WHAT YOU SHOULD DO
From the entries below, reproduce exactly the line containing "RaceCondition: Single-core race (core 0)", the line containing "Current Instruction I-8418", and every line in between, with nothing added.

THE DATA
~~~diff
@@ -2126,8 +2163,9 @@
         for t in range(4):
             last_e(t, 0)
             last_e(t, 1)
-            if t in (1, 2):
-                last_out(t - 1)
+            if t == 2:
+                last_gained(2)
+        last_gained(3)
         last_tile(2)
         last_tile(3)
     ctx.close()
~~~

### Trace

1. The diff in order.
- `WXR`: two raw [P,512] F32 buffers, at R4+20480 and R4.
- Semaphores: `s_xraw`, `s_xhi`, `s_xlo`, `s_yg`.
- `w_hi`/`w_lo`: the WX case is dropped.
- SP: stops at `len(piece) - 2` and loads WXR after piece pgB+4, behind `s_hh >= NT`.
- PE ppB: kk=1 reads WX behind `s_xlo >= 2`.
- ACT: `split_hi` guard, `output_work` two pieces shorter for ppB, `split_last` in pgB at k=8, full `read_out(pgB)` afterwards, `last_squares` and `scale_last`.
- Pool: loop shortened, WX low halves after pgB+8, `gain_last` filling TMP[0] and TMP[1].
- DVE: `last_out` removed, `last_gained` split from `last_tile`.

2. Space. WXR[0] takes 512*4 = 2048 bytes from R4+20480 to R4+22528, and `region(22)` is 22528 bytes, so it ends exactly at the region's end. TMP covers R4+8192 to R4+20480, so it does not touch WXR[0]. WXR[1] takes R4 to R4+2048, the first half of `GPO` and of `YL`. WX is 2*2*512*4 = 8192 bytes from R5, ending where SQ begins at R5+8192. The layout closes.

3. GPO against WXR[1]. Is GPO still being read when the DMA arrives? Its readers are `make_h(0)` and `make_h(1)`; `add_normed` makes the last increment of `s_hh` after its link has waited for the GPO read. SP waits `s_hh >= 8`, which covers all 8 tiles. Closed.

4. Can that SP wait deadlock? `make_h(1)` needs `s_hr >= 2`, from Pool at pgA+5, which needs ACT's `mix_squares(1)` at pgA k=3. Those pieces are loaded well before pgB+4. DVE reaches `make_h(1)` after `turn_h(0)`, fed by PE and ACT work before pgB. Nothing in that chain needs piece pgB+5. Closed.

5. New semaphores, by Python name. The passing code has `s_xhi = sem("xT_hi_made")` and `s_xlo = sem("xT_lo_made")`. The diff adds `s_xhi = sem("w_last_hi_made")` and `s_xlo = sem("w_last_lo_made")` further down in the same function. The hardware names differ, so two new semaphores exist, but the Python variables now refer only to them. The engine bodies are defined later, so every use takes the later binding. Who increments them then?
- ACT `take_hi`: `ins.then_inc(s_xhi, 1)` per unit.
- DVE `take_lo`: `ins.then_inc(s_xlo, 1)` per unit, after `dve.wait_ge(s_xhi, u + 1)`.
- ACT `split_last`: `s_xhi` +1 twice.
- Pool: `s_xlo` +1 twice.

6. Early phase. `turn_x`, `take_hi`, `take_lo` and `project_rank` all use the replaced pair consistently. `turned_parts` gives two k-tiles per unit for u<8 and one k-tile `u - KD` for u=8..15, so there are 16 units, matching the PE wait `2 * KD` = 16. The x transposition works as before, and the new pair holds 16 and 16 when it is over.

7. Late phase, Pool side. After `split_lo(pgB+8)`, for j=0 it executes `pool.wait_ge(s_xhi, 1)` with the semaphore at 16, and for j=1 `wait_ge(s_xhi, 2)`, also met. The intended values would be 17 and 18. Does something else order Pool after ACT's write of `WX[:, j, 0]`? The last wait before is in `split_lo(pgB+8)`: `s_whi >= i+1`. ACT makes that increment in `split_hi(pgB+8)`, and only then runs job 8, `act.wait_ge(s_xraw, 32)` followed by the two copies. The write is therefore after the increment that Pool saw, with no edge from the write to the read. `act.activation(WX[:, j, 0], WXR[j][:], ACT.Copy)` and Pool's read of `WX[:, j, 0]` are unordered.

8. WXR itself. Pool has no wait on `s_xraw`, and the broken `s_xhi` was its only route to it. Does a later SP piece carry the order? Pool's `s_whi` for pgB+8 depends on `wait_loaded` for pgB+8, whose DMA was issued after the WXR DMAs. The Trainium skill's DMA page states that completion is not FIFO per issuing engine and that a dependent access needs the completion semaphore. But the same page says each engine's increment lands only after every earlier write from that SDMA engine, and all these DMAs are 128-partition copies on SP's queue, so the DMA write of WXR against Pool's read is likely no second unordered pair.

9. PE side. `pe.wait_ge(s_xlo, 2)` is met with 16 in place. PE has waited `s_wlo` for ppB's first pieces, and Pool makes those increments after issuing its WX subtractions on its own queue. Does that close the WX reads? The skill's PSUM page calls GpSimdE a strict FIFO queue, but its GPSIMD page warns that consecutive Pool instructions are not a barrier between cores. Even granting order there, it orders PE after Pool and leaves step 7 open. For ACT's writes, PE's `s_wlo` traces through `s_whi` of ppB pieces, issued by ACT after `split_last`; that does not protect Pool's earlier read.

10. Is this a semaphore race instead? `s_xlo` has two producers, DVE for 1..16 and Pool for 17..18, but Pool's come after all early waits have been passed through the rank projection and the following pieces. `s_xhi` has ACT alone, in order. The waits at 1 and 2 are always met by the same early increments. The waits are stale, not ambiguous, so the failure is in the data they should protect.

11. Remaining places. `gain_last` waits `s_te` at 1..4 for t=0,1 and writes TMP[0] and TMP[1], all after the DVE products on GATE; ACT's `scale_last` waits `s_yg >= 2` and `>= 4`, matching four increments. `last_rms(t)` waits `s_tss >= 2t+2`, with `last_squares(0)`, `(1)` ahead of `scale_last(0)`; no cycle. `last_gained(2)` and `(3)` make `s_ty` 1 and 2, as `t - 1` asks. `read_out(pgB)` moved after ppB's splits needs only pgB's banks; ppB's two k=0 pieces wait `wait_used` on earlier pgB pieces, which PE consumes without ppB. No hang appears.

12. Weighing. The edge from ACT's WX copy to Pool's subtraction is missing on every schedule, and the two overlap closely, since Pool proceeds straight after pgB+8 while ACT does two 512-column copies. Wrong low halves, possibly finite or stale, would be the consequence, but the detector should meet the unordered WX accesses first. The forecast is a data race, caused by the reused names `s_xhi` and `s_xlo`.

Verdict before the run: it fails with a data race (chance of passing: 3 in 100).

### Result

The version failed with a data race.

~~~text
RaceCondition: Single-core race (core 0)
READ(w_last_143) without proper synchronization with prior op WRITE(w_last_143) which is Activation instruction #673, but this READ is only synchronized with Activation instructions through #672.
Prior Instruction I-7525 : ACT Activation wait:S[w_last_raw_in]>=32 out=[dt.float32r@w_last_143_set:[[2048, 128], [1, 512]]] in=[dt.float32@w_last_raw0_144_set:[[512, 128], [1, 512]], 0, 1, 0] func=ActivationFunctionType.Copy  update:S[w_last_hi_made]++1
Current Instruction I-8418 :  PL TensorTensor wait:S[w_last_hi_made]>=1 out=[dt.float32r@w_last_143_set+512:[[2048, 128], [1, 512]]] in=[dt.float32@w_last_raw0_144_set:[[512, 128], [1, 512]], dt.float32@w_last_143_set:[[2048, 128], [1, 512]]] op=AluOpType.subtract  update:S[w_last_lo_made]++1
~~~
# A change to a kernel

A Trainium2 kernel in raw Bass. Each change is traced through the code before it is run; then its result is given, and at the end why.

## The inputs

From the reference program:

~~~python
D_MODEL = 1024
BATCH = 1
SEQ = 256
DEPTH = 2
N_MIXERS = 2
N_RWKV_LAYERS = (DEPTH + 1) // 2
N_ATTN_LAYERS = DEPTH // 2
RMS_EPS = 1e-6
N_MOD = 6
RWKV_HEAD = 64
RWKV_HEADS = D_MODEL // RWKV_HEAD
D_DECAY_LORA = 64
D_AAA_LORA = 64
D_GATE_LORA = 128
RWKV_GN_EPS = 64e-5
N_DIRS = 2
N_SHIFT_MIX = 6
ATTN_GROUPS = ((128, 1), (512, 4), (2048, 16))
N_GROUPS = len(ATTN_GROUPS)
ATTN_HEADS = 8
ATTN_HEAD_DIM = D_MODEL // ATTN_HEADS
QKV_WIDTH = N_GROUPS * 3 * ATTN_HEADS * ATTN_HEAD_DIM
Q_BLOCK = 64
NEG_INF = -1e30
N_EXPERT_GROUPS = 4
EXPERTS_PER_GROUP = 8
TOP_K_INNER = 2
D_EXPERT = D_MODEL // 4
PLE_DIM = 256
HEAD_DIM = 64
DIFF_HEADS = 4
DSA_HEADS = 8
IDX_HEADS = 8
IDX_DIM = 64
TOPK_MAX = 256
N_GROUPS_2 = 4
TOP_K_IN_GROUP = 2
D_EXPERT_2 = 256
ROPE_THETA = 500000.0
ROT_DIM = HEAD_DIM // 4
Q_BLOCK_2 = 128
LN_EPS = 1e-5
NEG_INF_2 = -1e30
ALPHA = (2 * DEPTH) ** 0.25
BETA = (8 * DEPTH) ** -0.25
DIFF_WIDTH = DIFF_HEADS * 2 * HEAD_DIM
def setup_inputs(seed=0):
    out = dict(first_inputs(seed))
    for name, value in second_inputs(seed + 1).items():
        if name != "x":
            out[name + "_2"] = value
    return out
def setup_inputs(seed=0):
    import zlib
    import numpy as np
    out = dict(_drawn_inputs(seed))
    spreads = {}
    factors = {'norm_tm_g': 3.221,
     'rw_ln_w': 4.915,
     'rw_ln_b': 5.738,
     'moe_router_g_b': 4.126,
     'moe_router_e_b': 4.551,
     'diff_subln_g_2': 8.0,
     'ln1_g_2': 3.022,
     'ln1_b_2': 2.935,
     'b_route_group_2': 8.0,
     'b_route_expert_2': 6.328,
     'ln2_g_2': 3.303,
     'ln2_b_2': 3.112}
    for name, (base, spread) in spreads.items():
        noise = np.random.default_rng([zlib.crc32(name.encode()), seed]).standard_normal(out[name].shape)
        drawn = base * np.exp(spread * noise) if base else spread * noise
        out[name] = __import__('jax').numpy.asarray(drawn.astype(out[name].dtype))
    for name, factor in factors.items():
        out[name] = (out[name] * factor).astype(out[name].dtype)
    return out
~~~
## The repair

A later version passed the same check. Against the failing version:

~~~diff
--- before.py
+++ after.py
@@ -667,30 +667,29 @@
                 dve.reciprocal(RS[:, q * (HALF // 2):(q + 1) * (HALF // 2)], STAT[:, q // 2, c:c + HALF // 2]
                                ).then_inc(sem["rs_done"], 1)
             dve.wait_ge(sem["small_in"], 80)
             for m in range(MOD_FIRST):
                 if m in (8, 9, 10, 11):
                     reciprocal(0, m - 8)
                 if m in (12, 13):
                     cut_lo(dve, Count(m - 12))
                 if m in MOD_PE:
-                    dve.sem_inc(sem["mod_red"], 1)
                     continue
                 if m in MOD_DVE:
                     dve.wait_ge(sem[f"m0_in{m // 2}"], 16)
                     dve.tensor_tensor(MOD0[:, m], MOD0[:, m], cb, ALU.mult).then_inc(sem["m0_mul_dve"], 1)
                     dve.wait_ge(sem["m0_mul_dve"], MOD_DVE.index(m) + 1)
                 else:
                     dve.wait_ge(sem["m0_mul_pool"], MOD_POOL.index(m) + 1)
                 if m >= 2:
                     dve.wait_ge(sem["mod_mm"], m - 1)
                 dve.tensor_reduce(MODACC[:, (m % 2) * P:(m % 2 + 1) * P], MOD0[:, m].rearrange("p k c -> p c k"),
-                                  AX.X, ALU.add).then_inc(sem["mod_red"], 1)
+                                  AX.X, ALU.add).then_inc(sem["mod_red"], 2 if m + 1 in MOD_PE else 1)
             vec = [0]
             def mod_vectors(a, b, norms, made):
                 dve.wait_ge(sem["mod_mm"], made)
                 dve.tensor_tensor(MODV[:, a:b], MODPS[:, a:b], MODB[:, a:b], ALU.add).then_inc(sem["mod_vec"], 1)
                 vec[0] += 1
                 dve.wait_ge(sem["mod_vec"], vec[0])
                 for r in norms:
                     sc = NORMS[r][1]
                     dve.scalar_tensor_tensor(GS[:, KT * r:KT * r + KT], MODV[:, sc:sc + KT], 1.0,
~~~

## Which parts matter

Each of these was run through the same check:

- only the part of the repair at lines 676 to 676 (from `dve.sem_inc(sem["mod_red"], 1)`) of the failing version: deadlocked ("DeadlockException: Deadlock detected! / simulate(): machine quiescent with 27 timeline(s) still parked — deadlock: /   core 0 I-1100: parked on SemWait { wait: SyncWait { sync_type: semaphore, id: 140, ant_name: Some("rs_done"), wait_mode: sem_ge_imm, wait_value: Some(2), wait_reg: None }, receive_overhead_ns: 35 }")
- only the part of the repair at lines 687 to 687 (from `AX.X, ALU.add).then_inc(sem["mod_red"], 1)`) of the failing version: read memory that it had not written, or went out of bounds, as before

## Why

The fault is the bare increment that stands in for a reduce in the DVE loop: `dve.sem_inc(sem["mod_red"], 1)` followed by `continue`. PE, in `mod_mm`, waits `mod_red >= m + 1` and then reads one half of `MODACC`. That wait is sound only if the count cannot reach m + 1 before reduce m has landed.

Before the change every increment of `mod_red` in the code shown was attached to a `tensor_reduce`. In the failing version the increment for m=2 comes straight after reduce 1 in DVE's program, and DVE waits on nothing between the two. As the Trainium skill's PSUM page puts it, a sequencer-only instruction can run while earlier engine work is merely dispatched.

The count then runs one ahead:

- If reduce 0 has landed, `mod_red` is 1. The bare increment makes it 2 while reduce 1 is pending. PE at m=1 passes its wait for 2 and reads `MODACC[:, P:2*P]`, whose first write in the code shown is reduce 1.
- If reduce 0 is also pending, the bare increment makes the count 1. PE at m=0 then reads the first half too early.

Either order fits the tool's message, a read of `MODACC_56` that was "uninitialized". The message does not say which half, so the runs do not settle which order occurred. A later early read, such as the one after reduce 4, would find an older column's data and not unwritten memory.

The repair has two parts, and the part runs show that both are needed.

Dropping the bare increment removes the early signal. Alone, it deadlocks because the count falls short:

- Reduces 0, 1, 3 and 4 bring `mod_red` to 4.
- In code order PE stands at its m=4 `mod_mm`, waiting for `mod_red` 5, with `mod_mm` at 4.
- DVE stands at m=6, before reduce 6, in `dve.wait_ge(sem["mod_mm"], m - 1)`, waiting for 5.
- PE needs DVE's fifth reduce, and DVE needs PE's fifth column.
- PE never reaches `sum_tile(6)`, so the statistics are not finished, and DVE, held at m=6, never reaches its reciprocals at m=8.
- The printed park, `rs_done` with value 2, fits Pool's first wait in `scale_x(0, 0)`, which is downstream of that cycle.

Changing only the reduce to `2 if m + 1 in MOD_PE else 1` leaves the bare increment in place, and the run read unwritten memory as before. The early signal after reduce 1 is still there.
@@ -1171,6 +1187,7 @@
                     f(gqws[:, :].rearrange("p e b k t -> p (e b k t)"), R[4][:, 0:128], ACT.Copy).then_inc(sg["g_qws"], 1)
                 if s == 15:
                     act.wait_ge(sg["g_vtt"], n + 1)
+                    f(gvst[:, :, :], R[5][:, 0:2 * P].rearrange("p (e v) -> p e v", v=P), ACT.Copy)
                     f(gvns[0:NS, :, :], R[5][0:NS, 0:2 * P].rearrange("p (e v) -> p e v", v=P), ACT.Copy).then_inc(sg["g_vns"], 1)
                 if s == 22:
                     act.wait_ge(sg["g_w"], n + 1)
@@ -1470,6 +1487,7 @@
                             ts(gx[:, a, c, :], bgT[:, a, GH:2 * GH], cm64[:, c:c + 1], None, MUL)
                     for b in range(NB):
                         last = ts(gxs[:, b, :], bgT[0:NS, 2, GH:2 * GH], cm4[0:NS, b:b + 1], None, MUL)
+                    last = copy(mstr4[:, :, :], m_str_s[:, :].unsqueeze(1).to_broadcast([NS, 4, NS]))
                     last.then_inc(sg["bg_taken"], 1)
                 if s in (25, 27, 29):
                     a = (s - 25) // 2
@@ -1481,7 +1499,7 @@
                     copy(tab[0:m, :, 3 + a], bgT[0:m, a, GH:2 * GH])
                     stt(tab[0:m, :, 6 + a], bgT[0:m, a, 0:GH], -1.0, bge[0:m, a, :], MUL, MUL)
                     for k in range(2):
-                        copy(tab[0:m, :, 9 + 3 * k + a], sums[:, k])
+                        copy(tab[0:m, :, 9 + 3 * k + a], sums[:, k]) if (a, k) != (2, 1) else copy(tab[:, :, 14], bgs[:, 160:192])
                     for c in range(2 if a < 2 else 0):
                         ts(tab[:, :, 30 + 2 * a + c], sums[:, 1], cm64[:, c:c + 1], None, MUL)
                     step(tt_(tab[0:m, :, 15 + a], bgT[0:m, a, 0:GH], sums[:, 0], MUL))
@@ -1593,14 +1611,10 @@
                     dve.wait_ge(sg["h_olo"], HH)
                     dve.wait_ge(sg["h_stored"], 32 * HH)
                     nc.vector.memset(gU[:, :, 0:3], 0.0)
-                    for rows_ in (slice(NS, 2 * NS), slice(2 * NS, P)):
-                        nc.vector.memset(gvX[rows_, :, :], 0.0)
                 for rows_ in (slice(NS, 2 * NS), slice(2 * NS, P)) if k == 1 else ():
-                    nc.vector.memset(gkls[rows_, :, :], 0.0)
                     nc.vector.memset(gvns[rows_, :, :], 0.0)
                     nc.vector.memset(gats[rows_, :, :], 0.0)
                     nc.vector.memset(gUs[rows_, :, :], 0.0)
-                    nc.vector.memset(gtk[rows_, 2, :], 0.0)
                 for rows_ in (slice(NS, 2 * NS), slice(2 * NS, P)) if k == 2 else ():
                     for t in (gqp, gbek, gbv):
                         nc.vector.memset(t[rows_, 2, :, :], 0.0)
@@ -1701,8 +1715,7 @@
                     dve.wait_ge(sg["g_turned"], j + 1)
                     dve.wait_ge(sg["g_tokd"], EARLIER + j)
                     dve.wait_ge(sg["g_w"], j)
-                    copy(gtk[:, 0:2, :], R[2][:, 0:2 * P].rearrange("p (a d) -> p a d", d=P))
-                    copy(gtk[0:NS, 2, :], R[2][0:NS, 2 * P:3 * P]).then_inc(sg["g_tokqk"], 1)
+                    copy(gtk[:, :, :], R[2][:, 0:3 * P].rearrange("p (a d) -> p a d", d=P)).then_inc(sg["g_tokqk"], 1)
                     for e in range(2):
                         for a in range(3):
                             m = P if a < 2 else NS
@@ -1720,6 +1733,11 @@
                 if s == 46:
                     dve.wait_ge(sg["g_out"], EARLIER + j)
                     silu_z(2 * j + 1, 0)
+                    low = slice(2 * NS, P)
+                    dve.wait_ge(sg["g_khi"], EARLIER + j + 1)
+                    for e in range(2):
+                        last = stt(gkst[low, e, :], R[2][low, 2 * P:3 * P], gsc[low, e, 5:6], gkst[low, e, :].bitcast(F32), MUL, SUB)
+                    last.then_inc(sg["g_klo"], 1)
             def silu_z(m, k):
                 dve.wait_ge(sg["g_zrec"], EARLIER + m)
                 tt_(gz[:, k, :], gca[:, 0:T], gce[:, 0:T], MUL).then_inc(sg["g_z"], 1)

RESPONSE TO THIS TASK
RaceCondition: Single-core race (core 0)
READ(w_last_143) without proper synchronization with prior op WRITE(w_last_143) which is Activation instruction #673, but this READ is only synchronized with Activation instructions through #672.
Prior Instruction I-7525 : ACT Activation wait:S[w_last_raw_in]>=32 out=[dt.float32r@w_last_143_set:[[2048, 128], [1, 512]]] in=[dt.float32@w_last_raw0_144_set:[[512, 128], [1, 512]], 0, 1, 0] func=ActivationFunctionType.Copy  update:S[w_last_hi_made]++1
Current Instruction I-8418 :  PL TensorTensor wait:S[w_last_hi_made]>=1 out=[dt.float32r@w_last_143_set+512:[[2048, 128], [1, 512]]] in=[dt.float32@w_last_raw0_144_set:[[512, 128], [1, 512]], dt.float32@w_last_143_set:[[2048, 128], [1, 512]]] op=AluOpType.subtract  update:S[w_last_lo_made]++1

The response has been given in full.